** HOW TO COMPLETE THIS TASK **
The entries below contain a line with "(banks 0 and" and a line with "- SP: sends". Quote exactly those two lines and all lines between them.

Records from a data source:
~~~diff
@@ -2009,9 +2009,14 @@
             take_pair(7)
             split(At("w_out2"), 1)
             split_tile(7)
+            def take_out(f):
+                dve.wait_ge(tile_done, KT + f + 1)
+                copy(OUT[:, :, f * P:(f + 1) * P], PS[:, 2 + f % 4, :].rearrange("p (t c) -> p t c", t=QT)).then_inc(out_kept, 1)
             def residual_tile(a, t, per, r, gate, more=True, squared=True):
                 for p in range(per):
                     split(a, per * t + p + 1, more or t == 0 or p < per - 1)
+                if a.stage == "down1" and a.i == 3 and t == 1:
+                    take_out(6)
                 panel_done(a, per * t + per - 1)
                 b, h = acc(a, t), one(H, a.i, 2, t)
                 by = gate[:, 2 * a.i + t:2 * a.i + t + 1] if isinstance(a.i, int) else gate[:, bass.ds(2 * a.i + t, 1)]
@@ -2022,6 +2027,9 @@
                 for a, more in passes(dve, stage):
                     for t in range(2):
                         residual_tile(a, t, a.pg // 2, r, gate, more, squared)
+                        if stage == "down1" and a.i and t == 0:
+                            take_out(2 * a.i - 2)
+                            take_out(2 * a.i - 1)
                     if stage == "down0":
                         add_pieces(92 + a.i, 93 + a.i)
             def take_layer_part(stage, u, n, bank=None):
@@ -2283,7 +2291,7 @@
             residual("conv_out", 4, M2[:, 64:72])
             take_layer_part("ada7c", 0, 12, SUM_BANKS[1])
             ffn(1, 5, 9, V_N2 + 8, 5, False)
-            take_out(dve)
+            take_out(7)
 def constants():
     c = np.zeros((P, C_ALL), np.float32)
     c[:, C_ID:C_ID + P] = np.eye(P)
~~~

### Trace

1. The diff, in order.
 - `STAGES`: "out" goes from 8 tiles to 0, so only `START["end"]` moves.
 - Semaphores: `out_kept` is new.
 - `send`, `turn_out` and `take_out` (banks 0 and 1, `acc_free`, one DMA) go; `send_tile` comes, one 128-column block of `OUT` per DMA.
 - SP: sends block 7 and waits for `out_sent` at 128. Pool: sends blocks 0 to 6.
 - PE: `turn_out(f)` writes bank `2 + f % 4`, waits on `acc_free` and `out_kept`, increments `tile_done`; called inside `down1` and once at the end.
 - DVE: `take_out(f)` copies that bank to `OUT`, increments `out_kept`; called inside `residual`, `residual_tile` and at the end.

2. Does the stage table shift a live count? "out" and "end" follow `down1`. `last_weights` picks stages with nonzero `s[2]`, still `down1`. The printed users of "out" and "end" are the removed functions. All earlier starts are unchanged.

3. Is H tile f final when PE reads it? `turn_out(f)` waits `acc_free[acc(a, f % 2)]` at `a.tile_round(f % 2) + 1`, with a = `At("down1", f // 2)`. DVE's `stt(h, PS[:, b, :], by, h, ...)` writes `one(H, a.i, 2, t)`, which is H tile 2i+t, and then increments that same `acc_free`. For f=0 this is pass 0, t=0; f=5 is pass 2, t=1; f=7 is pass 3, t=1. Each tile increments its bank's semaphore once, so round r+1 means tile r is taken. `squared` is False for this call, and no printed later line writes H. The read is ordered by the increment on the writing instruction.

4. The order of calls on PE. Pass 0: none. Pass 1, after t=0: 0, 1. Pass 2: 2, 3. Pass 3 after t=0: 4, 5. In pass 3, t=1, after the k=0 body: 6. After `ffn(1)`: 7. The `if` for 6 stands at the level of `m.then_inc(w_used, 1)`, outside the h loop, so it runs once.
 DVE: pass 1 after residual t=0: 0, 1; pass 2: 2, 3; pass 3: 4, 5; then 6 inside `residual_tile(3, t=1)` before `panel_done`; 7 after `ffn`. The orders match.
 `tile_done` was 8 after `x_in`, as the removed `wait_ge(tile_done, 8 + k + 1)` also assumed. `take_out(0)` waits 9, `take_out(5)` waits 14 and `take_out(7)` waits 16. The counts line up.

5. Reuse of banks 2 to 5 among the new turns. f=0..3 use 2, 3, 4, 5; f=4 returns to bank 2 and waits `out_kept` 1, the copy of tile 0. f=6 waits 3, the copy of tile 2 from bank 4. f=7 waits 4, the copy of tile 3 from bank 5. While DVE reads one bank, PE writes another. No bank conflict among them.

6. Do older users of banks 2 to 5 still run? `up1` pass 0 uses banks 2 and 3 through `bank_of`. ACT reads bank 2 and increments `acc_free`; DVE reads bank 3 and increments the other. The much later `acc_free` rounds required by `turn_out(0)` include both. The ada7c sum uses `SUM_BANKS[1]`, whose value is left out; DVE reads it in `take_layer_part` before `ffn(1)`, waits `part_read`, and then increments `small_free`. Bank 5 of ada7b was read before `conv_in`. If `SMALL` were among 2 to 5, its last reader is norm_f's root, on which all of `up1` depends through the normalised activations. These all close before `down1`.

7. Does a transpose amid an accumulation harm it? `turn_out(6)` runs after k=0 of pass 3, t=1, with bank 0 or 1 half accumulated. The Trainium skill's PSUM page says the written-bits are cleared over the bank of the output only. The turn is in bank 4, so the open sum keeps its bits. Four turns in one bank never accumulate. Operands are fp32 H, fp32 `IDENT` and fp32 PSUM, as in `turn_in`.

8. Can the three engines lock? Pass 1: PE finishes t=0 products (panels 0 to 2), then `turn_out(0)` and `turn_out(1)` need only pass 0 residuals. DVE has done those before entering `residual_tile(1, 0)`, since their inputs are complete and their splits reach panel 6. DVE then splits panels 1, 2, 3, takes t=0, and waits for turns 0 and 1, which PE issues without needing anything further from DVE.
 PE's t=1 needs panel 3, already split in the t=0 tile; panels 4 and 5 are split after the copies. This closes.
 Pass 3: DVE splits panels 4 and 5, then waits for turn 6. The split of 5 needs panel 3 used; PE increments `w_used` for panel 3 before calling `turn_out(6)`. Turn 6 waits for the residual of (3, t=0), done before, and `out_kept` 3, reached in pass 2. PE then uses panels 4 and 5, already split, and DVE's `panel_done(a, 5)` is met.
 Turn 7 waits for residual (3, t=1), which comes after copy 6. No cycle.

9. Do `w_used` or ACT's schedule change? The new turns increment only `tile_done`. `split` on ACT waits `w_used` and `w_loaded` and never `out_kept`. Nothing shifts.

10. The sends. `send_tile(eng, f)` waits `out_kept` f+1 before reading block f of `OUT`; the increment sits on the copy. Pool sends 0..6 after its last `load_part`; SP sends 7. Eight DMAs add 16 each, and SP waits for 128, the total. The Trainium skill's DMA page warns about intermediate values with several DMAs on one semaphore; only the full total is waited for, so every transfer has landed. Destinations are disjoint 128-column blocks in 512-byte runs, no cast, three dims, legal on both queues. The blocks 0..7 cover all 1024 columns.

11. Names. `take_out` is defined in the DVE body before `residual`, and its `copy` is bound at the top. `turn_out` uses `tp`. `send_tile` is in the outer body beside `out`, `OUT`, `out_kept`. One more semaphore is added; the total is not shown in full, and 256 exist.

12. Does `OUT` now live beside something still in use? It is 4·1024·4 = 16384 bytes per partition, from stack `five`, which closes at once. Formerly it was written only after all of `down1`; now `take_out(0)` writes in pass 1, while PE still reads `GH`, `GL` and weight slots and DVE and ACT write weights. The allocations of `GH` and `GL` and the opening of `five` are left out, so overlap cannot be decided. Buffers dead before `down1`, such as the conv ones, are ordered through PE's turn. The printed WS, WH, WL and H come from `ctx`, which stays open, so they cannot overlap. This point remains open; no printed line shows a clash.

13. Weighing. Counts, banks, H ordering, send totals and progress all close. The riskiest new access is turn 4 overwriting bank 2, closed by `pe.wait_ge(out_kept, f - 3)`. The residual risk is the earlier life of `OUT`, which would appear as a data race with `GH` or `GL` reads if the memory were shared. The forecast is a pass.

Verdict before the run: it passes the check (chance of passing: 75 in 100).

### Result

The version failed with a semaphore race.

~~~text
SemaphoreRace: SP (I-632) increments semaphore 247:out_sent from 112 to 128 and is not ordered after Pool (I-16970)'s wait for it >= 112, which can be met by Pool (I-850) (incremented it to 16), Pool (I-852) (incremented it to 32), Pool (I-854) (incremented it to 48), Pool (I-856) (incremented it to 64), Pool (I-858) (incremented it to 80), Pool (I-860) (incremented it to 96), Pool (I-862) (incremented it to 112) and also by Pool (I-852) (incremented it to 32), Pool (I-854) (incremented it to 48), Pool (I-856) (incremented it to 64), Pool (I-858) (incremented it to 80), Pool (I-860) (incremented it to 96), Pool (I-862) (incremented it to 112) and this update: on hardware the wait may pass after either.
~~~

** ANSWER SECTION **
 - `send`, `turn_out` and `take_out` (banks 0 and 1, `acc_free`, one DMA) go; `send_tile` comes, one 128-column block of `OUT` per DMA.
 - SP: sends block 7 and waits for `out_sent` at 128. Pool: sends blocks 0 to 6.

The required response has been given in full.